> Extracted information:
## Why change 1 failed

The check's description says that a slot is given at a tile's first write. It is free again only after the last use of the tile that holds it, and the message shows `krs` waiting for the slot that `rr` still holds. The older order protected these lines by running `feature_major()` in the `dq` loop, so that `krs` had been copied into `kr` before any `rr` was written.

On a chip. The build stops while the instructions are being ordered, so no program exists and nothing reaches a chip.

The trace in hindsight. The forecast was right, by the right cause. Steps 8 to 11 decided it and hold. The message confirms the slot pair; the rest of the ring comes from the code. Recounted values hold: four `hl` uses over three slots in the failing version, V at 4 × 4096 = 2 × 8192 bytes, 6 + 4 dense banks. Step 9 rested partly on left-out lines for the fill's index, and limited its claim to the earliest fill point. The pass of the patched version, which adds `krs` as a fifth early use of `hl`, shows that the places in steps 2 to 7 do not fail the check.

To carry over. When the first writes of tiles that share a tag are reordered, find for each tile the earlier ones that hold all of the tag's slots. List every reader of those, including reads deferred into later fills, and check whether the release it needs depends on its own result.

> Task directions: Write out, word for word, the line containing "The trace in" and all the lines after it in the entries above, and nothing more.

> Solved problem:
The trace in hindsight. The forecast was right, by the right cause. Steps 8 to 11 decided it and hold. The message confirms the slot pair; the rest of the ring comes from the code. Recounted values hold: four `hl` uses over three slots in the failing version, V at 4 × 4096 = 2 × 8192 bytes, 6 + 4 dense banks. Step 9 rested partly on left-out lines for the fill's index, and limited its claim to the earliest fill point. The pass of the patched version, which adds `krs` as a fifth early use of `hl`, shows that the places in steps 2 to 7 do not fail the check.

To carry over. When the first writes of tiles that share a tag are reordered, find for each tile the earlier ones that hold all of the tag's slots. List every reader of those, including reads deferred into later fills, and check whether the release it needs depends on its own result.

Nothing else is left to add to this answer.